===== Working data

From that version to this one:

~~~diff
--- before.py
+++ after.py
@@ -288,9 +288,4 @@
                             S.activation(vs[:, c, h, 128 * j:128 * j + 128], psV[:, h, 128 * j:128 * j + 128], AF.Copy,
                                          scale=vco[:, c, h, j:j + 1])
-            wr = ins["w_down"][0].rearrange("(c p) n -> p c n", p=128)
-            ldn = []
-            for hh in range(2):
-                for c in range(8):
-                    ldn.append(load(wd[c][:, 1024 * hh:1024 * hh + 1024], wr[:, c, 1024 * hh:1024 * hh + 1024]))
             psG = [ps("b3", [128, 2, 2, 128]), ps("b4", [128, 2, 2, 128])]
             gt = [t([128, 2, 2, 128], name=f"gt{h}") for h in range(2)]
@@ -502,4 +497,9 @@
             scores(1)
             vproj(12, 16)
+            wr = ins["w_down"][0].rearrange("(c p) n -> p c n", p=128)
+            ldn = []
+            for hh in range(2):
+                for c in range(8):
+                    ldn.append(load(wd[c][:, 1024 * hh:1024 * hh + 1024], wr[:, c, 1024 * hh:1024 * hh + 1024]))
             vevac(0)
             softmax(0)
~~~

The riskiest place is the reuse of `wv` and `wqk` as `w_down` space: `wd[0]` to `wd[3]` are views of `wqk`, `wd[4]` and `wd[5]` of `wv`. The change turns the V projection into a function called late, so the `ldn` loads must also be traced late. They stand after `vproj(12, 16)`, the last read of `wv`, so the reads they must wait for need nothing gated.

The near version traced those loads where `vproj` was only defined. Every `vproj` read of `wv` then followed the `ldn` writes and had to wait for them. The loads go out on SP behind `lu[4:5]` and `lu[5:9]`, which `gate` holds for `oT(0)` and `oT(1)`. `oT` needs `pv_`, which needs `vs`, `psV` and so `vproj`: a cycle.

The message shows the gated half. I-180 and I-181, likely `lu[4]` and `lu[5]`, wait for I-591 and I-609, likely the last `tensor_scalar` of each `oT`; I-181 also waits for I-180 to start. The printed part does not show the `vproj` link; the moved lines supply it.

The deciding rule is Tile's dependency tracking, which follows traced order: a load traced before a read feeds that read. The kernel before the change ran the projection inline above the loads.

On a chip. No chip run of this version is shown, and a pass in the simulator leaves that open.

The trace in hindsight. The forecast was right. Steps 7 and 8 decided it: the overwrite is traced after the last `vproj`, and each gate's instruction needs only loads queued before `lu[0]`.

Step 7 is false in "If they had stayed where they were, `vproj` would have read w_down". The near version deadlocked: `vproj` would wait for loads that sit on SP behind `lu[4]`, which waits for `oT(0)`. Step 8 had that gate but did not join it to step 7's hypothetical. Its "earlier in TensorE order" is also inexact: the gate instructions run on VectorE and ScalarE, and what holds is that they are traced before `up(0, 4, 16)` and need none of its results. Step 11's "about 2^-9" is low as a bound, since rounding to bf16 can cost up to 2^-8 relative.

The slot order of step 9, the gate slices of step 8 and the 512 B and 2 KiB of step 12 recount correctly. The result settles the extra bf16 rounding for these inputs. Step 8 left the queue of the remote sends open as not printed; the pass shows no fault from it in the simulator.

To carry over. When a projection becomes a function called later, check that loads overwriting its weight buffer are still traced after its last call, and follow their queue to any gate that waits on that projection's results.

==========

:: Your instructions ::
Print the entire listing above once more, with nothing changed.

:: Answer for this exercise ::
From that version to this one:

~~~diff
--- before.py
+++ after.py
@@ -288,9 +288,4 @@
                             S.activation(vs[:, c, h, 128 * j:128 * j + 128], psV[:, h, 128 * j:128 * j + 128], AF.Copy,
                                          scale=vco[:, c, h, j:j + 1])
-            wr = ins["w_down"][0].rearrange("(c p) n -> p c n", p=128)
-            ldn = []
-            for hh in range(2):
-                for c in range(8):
-                    ldn.append(load(wd[c][:, 1024 * hh:1024 * hh + 1024], wr[:, c, 1024 * hh:1024 * hh + 1024]))
             psG = [ps("b3", [128, 2, 2, 128]), ps("b4", [128, 2, 2, 128])]
             gt = [t([128, 2, 2, 128], name=f"gt{h}") for h in range(2)]
@@ -502,4 +497,9 @@
             scores(1)
             vproj(12, 16)
+            wr = ins["w_down"][0].rearrange("(c p) n -> p c n", p=128)
+            ldn = []
+            for hh in range(2):
+                for c in range(8):
+                    ldn.append(load(wd[c][:, 1024 * hh:1024 * hh + 1024], wr[:, c, 1024 * hh:1024 * hh + 1024]))
             vevac(0)
             softmax(0)
~~~

The riskiest place is the reuse of `wv` and `wqk` as `w_down` space: `wd[0]` to `wd[3]` are views of `wqk`, `wd[4]` and `wd[5]` of `wv`. The change turns the V projection into a function called late, so the `ldn` loads must also be traced late. They stand after `vproj(12, 16)`, the last read of `wv`, so the reads they must wait for need nothing gated.

The near version traced those loads where `vproj` was only defined. Every `vproj` read of `wv` then followed the `ldn` writes and had to wait for them. The loads go out on SP behind `lu[4:5]` and `lu[5:9]`, which `gate` holds for `oT(0)` and `oT(1)`. `oT` needs `pv_`, which needs `vs`, `psV` and so `vproj`: a cycle.

The message shows the gated half. I-180 and I-181, likely `lu[4]` and `lu[5]`, wait for I-591 and I-609, likely the last `tensor_scalar` of each `oT`; I-181 also waits for I-180 to start. The printed part does not show the `vproj` link; the moved lines supply it.

The deciding rule is Tile's dependency tracking, which follows traced order: a load traced before a read feeds that read. The kernel before the change ran the projection inline above the loads.

On a chip. No chip run of this version is shown, and a pass in the simulator leaves that open.

The trace in hindsight. The forecast was right. Steps 7 and 8 decided it: the overwrite is traced after the last `vproj`, and each gate's instruction needs only loads queued before `lu[0]`.

Step 7 is false in "If they had stayed where they were, `vproj` would have read w_down". The near version deadlocked: `vproj` would wait for loads that sit on SP behind `lu[4]`, which waits for `oT(0)`. Step 8 had that gate but did not join it to step 7's hypothetical. Its "earlier in TensorE order" is also inexact: the gate instructions run on VectorE and ScalarE, and what holds is that they are traced before `up(0, 4, 16)` and need none of its results. Step 11's "about 2^-9" is low as a bound, since rounding to bf16 can cost up to 2^-8 relative.

The slot order of step 9, the gate slices of step 8 and the 512 B and 2 KiB of step 12 recount correctly. The result settles the extra bf16 rounding for these inputs. Step 8 left the queue of the remote sends open as not printed; the pass shows no fault from it in the simulator.

To carry over. When a projection becomes a function called later, check that loads overwriting its weight buffer are still traced after its last call, and follow their queue to any gate that waits on that projection's results.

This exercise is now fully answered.